Task goal:
In the entries below, which lines run from the one containing "filler budgets only." to the one containing "before the loop."? Copy exactly those lines, ends included, and no others.

(Given data Opens)

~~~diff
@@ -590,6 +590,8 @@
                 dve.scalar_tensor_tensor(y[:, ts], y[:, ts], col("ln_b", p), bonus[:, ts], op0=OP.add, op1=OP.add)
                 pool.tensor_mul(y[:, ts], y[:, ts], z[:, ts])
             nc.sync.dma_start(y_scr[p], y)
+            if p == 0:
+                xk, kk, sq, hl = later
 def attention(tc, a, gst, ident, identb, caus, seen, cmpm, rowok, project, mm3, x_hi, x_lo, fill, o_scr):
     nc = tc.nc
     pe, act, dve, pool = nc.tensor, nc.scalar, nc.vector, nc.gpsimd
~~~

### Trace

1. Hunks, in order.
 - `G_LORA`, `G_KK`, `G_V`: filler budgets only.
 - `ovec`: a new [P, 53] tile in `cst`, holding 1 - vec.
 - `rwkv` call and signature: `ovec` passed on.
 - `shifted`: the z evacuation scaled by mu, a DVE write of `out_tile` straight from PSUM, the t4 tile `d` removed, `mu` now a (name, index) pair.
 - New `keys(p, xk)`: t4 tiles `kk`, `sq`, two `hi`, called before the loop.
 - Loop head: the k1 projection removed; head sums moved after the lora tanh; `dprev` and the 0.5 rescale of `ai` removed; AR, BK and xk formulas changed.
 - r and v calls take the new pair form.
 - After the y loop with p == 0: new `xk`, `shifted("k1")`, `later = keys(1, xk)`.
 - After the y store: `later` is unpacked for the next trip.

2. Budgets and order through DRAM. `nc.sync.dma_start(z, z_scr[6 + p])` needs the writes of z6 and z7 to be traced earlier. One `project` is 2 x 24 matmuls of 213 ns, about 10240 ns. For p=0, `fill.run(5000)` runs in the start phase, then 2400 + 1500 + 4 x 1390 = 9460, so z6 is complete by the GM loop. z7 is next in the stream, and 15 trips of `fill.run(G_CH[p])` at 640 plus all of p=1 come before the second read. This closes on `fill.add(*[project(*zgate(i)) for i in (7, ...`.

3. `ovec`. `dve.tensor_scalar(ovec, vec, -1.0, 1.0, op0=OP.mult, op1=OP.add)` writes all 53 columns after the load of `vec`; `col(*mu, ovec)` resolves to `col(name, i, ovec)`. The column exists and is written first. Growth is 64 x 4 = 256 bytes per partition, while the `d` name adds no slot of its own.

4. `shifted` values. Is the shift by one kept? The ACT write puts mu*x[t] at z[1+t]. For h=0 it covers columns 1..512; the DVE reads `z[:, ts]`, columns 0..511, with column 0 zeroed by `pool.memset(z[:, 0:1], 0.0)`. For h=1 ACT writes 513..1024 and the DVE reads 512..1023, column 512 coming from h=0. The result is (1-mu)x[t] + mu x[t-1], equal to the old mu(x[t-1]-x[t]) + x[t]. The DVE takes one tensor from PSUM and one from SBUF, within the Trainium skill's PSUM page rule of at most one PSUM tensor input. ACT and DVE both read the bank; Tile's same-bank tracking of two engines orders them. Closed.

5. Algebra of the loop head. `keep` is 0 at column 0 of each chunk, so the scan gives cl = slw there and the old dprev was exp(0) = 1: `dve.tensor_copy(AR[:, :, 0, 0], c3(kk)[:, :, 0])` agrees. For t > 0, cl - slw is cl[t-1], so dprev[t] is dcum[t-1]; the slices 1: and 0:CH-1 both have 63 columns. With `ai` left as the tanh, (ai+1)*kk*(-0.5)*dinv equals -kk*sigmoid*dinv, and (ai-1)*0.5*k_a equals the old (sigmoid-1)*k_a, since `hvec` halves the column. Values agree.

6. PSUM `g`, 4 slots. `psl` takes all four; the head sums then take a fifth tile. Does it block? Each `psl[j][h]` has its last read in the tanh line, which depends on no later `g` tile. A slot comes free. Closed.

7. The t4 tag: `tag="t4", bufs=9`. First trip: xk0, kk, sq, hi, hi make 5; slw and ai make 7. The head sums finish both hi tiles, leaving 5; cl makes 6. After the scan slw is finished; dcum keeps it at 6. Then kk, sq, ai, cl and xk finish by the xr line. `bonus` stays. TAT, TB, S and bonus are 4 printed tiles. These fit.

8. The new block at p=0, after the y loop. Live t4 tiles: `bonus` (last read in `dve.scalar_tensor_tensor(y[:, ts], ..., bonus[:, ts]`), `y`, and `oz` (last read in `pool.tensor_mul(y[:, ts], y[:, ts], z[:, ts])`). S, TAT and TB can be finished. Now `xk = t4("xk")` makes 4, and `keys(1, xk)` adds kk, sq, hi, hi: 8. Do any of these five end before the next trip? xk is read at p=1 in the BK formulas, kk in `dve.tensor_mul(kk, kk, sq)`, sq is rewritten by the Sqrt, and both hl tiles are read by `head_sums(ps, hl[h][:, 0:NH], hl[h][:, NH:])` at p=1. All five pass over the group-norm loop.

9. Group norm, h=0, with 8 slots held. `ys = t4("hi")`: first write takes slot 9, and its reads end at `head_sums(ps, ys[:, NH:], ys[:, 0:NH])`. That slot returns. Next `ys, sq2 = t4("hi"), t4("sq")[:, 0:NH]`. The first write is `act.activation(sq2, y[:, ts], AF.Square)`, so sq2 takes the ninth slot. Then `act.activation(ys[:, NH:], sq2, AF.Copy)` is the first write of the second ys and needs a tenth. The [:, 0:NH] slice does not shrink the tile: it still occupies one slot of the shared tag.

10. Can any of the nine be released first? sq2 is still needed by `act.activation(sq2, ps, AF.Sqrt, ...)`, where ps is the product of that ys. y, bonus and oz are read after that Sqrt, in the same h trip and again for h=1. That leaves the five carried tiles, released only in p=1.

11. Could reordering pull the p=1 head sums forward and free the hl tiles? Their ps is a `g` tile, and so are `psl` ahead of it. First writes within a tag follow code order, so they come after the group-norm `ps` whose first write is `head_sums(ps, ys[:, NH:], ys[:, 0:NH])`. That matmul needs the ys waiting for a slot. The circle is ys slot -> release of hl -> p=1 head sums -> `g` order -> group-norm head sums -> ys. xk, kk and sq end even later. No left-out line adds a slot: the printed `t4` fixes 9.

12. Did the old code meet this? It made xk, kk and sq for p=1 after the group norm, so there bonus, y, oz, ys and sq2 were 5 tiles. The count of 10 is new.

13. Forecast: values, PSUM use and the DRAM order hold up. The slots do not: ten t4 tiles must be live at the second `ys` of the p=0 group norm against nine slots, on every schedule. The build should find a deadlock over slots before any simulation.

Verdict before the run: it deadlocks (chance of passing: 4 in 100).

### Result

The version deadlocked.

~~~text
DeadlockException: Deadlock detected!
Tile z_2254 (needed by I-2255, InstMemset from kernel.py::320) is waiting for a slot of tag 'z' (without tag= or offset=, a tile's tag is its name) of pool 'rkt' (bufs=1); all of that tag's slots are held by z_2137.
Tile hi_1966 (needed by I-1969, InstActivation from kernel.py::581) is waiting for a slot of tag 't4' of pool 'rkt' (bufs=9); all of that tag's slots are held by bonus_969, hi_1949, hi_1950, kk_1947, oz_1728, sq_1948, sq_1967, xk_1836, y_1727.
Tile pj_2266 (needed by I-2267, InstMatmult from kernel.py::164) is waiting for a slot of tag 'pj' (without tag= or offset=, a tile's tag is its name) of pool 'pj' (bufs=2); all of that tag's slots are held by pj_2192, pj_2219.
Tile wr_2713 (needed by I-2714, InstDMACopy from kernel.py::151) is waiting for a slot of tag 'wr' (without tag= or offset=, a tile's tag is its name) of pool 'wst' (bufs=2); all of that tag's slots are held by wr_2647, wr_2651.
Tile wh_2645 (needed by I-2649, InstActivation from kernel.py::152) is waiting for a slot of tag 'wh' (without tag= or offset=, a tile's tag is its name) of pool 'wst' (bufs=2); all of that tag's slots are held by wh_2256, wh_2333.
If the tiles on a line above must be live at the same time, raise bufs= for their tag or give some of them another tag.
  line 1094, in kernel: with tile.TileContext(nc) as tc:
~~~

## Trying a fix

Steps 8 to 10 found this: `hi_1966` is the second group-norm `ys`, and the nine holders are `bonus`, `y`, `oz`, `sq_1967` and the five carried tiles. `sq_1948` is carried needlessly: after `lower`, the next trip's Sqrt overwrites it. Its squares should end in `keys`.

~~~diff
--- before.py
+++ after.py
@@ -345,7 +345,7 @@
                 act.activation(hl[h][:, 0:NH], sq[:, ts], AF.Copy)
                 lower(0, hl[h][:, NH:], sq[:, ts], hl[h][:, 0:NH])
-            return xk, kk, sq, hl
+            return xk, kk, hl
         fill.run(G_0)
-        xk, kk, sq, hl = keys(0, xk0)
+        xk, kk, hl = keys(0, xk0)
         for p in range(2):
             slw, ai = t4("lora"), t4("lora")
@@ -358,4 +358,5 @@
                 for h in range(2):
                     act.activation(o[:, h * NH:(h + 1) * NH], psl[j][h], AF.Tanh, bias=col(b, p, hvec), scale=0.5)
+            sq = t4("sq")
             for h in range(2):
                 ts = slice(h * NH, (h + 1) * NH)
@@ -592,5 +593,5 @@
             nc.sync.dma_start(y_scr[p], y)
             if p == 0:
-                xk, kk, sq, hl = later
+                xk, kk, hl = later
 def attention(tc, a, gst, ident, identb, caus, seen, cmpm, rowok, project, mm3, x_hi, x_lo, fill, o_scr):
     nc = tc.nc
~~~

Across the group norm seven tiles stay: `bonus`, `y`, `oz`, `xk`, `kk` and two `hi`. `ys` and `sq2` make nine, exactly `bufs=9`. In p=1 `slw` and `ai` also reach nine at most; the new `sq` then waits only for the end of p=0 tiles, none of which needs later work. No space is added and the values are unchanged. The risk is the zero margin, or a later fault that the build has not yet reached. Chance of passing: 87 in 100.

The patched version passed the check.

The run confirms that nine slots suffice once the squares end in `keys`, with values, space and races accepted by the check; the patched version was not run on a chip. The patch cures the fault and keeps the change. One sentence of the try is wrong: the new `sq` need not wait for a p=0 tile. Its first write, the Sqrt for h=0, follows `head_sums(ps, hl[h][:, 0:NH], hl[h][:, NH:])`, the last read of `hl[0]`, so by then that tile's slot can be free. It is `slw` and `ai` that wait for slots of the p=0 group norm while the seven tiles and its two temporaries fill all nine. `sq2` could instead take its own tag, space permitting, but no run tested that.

(Given data Closes)
(Given data Opens)

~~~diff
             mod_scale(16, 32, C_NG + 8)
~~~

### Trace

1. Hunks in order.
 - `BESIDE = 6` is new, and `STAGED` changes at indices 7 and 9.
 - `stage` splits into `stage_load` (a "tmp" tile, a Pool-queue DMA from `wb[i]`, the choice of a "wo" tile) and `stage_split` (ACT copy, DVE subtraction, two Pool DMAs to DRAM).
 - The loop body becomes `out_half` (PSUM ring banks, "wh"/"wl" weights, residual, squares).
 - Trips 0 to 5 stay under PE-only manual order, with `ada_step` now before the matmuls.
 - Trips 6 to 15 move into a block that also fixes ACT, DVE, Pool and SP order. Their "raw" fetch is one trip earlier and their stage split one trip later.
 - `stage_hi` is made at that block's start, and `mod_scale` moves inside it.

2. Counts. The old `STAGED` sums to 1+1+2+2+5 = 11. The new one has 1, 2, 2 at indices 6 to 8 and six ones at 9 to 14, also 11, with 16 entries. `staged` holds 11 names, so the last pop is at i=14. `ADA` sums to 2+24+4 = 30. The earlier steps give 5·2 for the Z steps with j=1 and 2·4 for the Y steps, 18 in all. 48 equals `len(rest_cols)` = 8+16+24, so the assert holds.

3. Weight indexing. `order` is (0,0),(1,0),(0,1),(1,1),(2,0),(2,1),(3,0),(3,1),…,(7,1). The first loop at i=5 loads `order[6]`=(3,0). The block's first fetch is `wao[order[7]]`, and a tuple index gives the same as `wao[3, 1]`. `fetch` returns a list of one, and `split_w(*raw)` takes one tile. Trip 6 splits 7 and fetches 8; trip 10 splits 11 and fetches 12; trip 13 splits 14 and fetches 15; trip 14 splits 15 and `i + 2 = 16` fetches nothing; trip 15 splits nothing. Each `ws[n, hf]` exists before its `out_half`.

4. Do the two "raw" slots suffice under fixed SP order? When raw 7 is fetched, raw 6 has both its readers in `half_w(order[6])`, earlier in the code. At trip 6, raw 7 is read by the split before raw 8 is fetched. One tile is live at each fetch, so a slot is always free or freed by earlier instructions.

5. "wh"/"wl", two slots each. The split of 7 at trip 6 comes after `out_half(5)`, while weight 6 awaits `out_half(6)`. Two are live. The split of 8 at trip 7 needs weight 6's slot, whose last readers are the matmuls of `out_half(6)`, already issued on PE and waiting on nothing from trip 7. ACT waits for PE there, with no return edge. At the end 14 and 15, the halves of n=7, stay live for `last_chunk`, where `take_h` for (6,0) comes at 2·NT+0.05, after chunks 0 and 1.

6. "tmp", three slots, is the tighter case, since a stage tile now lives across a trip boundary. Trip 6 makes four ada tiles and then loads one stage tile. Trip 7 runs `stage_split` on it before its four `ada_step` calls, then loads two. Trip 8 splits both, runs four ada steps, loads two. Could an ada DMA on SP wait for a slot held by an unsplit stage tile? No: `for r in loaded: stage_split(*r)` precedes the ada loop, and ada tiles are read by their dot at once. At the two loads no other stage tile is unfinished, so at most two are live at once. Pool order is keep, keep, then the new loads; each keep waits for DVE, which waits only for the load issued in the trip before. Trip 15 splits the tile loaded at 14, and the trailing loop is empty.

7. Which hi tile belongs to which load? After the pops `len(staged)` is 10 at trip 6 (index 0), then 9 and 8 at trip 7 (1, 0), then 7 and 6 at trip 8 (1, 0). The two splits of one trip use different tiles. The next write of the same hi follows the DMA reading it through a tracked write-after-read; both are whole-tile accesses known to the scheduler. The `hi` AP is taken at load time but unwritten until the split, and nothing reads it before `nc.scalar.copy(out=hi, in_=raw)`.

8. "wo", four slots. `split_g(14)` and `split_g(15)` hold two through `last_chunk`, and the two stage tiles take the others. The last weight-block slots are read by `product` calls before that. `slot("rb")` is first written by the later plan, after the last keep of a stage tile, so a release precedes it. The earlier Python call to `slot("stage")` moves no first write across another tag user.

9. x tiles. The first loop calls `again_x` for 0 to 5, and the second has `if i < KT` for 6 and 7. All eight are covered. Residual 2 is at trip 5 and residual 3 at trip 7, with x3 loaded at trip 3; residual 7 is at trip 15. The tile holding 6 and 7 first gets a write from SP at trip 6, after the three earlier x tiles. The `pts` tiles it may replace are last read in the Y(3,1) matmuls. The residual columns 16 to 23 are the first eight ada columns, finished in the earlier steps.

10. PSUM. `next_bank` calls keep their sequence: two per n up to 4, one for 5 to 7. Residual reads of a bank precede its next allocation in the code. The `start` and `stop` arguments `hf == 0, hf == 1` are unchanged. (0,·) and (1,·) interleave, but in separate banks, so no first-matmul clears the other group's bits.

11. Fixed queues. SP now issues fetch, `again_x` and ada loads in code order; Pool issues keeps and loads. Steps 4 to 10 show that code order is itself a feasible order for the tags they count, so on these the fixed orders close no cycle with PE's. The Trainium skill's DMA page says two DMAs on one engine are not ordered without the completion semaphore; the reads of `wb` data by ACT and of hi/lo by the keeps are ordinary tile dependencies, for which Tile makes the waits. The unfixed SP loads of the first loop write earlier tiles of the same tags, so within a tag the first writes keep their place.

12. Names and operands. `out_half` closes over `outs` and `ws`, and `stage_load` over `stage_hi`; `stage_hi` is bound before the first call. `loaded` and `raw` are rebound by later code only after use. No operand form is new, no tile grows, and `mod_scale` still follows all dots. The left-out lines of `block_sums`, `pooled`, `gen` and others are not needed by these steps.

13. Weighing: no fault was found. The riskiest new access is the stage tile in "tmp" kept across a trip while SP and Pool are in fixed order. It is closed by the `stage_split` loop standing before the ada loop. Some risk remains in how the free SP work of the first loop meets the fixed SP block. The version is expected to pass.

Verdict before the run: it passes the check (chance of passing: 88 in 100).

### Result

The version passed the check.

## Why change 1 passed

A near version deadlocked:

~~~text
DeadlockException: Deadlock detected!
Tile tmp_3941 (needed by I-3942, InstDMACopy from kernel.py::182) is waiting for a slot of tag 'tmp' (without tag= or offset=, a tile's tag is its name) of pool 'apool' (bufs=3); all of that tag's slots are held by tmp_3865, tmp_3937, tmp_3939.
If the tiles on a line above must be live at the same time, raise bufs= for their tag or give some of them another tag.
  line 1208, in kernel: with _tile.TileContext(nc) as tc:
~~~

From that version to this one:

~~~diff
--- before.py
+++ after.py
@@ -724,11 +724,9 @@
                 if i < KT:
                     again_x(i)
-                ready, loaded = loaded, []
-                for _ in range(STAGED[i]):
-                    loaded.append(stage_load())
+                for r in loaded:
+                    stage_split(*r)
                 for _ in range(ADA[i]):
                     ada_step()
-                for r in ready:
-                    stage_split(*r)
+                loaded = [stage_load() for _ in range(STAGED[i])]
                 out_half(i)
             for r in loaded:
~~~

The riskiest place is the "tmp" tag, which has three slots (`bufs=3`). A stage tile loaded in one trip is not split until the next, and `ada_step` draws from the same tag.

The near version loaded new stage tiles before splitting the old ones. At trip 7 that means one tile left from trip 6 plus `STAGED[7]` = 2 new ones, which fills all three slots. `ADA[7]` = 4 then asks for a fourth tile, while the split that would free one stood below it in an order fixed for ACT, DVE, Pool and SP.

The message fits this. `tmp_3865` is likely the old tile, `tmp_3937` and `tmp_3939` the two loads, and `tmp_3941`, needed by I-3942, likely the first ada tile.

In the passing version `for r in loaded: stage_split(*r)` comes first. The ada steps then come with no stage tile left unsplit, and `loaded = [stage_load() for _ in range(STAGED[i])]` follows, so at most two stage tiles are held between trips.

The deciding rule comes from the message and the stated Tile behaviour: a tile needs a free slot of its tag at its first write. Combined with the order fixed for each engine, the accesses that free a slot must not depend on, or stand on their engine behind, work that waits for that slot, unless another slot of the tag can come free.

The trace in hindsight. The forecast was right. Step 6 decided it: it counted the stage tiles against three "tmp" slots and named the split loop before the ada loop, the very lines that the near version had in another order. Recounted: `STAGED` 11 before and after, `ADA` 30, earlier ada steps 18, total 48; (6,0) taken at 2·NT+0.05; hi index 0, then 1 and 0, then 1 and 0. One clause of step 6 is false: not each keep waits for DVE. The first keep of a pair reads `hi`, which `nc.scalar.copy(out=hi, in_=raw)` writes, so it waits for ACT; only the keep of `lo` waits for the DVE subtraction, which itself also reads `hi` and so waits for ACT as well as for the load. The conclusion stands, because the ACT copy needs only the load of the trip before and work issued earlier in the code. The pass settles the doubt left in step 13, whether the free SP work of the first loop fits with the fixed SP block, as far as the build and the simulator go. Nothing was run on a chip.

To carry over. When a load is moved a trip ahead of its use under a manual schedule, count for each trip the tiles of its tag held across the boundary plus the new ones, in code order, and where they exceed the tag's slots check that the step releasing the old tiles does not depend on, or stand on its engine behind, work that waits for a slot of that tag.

(Given data Closes)
(Given data Opens)

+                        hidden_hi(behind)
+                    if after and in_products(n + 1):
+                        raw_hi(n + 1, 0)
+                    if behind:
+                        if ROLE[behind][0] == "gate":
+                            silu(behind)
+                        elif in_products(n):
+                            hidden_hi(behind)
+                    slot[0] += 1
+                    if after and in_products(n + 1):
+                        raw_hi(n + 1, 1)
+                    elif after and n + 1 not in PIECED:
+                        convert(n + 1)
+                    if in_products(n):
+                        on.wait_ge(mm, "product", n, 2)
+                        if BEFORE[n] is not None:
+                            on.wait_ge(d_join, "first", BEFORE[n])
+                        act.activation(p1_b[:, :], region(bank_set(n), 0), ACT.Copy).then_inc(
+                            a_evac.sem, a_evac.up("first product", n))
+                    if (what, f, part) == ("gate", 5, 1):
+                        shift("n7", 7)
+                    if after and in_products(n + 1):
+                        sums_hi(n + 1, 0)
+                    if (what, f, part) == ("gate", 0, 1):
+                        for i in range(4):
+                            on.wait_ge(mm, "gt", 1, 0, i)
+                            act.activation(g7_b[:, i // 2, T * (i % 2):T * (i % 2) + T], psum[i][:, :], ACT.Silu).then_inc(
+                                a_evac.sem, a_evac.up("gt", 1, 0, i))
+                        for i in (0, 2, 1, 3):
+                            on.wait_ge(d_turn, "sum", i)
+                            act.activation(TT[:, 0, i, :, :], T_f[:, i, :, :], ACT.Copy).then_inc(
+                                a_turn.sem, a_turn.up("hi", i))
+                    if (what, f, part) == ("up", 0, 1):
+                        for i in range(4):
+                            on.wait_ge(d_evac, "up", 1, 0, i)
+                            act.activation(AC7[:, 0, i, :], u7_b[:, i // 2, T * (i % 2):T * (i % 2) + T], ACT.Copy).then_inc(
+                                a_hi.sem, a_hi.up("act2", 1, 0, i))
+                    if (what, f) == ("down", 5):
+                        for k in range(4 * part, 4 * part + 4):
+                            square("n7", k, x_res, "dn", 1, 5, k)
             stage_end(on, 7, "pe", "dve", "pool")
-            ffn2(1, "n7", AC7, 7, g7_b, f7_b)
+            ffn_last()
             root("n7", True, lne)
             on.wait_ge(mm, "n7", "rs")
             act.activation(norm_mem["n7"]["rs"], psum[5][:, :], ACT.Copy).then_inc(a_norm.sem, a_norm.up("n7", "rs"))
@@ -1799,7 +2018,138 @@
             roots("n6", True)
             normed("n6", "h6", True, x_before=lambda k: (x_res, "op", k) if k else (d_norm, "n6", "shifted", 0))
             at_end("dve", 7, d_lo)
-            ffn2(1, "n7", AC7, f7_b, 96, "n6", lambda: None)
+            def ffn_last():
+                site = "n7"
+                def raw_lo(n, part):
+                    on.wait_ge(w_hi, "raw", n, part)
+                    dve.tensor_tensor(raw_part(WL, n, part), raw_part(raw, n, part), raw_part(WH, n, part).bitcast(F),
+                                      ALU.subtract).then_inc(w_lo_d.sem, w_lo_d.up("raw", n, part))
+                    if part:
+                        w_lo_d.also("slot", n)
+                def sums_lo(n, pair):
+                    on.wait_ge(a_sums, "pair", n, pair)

(Given data Closes)

Response:
 - `G_LORA`, `G_KK`, `G_V`: filler budgets only.
 - `ovec`: a new [P, 53] tile in `cst`, holding 1 - vec.
 - `rwkv` call and signature: `ovec` passed on.
 - `shifted`: the z evacuation scaled by mu, a DVE write of `out_tile` straight from PSUM, the t4 tile `d` removed, `mu` now a (name, index) pair.
 - New `keys(p, xk)`: t4 tiles `kk`, `sq`, two `hi`, called before the loop.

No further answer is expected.